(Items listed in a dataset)
:::::

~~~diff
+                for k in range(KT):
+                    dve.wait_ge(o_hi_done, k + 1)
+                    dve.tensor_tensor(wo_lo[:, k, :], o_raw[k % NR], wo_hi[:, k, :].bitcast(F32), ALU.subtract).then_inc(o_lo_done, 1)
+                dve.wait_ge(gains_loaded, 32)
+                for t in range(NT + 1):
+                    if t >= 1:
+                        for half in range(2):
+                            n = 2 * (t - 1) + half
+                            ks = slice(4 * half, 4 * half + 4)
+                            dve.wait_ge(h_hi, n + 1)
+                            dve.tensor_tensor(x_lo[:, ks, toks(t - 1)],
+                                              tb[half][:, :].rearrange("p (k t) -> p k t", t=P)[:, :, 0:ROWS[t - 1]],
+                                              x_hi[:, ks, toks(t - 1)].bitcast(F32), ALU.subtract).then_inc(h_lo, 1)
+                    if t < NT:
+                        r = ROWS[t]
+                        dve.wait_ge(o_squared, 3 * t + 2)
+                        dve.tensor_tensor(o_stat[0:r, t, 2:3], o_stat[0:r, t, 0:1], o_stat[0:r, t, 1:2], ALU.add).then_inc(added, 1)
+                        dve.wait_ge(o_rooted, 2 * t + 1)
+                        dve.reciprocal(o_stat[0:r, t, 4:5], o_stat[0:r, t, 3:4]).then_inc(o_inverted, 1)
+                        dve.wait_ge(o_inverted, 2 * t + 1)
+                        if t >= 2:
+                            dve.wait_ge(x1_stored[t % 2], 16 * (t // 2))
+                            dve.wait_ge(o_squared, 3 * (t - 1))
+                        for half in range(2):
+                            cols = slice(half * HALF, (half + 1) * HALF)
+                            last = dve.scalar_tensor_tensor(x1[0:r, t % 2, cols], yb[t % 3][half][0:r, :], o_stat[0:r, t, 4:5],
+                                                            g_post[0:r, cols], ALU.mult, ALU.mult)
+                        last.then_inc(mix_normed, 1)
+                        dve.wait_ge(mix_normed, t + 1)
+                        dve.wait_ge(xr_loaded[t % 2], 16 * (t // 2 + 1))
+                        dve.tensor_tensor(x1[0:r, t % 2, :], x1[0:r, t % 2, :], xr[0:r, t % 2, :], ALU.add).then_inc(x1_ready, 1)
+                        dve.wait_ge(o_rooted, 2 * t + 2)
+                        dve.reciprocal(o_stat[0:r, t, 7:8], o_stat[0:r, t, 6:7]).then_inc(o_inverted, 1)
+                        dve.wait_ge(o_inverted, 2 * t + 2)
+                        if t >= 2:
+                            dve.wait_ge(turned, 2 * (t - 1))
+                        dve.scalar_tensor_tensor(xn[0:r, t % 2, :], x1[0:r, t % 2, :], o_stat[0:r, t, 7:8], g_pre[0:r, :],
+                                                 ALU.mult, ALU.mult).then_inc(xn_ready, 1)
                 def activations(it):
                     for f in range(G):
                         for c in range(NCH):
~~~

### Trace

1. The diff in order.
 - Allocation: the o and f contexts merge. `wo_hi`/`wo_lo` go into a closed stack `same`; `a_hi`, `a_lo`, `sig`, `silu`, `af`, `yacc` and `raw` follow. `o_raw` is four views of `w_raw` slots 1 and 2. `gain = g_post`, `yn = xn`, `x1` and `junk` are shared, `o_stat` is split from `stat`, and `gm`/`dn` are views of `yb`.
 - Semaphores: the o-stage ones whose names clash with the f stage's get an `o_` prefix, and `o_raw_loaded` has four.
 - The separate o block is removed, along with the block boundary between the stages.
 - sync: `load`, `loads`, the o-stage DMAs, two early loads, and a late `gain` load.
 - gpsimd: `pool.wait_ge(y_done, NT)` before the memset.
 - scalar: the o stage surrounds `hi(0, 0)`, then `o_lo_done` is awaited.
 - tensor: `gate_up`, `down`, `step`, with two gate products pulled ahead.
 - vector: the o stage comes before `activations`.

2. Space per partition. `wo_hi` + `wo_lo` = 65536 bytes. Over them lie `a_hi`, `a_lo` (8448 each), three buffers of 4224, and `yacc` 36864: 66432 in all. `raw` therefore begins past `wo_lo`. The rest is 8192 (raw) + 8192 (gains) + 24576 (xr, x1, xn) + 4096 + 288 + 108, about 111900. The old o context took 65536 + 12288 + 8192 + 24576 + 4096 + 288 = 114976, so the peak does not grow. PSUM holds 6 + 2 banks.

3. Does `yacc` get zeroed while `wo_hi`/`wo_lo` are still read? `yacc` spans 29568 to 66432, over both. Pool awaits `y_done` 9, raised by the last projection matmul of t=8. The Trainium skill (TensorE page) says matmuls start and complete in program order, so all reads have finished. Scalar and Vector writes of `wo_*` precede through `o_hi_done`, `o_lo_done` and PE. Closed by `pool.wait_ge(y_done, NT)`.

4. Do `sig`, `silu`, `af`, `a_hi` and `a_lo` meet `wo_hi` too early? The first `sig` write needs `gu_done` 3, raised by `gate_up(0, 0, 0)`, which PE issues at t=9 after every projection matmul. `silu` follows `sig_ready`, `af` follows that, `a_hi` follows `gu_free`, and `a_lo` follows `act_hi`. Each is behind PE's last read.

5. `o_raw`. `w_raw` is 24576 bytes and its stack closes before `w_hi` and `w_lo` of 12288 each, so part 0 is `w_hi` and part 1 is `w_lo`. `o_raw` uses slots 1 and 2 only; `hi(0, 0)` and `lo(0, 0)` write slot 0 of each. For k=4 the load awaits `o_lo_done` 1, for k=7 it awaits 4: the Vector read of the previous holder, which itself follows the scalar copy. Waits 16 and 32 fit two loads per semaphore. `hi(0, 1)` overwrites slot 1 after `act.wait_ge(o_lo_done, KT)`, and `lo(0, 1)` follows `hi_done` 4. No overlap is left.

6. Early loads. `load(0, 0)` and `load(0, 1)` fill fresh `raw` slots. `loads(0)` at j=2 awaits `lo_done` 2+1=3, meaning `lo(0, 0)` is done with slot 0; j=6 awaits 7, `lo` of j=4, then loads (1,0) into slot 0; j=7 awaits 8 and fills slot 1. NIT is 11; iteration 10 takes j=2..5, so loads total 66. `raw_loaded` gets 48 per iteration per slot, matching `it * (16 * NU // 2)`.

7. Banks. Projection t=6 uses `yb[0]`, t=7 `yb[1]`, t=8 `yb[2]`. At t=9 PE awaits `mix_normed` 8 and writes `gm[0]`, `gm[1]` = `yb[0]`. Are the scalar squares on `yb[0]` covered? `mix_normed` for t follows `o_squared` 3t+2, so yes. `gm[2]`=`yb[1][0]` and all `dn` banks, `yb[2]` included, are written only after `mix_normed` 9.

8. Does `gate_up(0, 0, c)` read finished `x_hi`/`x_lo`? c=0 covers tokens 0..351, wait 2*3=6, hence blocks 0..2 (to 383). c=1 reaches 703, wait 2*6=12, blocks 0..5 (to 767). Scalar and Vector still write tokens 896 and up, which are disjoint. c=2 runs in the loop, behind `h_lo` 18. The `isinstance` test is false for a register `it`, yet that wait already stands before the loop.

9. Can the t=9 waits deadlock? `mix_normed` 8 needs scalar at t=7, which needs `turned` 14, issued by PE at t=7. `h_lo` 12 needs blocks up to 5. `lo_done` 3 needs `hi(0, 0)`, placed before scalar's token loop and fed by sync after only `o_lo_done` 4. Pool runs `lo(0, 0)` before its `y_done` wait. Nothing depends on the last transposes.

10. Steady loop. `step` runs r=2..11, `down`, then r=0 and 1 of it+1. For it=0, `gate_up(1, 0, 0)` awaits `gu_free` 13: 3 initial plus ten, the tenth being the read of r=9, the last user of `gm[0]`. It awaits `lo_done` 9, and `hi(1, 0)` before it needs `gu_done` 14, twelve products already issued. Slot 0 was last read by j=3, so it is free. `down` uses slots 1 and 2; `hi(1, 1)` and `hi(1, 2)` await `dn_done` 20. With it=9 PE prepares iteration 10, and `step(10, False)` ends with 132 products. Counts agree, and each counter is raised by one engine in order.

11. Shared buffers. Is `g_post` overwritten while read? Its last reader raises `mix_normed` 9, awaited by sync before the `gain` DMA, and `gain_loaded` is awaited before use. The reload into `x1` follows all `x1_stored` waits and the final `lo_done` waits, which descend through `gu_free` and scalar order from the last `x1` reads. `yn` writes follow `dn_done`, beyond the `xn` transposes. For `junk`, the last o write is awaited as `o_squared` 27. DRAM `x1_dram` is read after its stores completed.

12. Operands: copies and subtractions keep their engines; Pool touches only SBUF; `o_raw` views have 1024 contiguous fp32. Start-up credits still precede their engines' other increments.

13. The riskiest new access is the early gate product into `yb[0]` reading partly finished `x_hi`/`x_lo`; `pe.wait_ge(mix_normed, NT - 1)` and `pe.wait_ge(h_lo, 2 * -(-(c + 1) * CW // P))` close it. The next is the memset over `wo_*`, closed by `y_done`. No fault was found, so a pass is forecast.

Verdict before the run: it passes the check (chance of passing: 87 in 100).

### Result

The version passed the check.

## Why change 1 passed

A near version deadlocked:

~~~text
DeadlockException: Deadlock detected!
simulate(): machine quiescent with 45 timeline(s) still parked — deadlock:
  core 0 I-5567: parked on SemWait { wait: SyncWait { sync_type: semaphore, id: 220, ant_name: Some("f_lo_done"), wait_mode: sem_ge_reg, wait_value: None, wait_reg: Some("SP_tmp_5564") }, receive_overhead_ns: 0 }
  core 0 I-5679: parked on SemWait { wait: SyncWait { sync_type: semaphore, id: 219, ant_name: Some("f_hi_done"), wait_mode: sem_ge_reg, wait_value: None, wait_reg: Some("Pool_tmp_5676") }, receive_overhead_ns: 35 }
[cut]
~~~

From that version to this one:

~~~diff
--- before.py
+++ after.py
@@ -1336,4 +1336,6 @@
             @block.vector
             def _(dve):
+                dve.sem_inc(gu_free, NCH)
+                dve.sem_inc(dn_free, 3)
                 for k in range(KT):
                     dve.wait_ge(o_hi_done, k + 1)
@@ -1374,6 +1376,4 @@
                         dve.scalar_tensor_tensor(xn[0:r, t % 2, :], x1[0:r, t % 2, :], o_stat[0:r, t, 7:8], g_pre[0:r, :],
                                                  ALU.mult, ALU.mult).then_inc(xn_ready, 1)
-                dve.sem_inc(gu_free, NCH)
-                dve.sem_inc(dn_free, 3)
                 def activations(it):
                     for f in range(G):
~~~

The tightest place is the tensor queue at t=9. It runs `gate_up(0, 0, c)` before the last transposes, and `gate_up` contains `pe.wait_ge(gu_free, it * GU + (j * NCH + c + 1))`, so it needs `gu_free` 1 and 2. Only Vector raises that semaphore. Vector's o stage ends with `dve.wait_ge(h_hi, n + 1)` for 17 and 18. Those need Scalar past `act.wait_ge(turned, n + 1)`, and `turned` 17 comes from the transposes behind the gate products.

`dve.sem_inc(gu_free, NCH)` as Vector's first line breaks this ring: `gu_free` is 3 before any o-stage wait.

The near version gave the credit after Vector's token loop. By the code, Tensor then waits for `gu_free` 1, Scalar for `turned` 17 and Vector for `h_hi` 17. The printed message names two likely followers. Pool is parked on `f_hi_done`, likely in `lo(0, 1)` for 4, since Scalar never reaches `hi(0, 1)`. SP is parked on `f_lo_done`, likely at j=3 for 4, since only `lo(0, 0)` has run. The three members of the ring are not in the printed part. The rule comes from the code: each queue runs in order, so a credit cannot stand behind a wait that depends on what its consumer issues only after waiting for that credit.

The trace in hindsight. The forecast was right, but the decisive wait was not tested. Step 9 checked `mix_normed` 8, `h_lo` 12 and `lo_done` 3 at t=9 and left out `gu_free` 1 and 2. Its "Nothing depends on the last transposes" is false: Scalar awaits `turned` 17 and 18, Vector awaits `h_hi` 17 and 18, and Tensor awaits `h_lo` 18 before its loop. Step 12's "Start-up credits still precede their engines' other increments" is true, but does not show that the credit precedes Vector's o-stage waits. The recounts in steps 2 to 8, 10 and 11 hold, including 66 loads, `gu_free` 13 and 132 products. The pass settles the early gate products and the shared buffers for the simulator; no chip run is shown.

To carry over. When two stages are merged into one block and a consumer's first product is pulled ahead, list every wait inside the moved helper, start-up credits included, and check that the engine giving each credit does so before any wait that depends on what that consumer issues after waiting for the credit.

:::::

> [Your goal]: Among the records above, only the lines between the line holding "9. Can the t=9" and the line holding "10. Steady loop.", inclusive, are to be output, exactly as written.

> [Exercise answer]:
9. Can the t=9 waits deadlock? `mix_normed` 8 needs scalar at t=7, which needs `turned` 14, issued by PE at t=7. `h_lo` 12 needs blocks up to 5. `lo_done` 3 needs `hi(0, 0)`, placed before scalar's token loop and fed by sync after only `o_lo_done` 4. Pool runs `lo(0, 0)` before its `y_done` wait. Nothing depends on the last transposes.

10. Steady loop. `step` runs r=2..11, `down`, then r=0 and 1 of it+1. For it=0, `gate_up(1, 0, 0)` awaits `gu_free` 13: 3 initial plus ten, the tenth being the read of r=9, the last user of `gm[0]`. It awaits `lo_done` 9, and `hi(1, 0)` before it needs `gu_done` 14, twelve products already issued. Slot 0 was last read by j=3, so it is free. `down` uses slots 1 and 2; `hi(1, 1)` and `hi(1, 2)` await `dn_done` 20. With it=9 PE prepares iteration 10, and `step(10, False)` ends with 132 products. Counts agree, and each counter is raised by one engine in order.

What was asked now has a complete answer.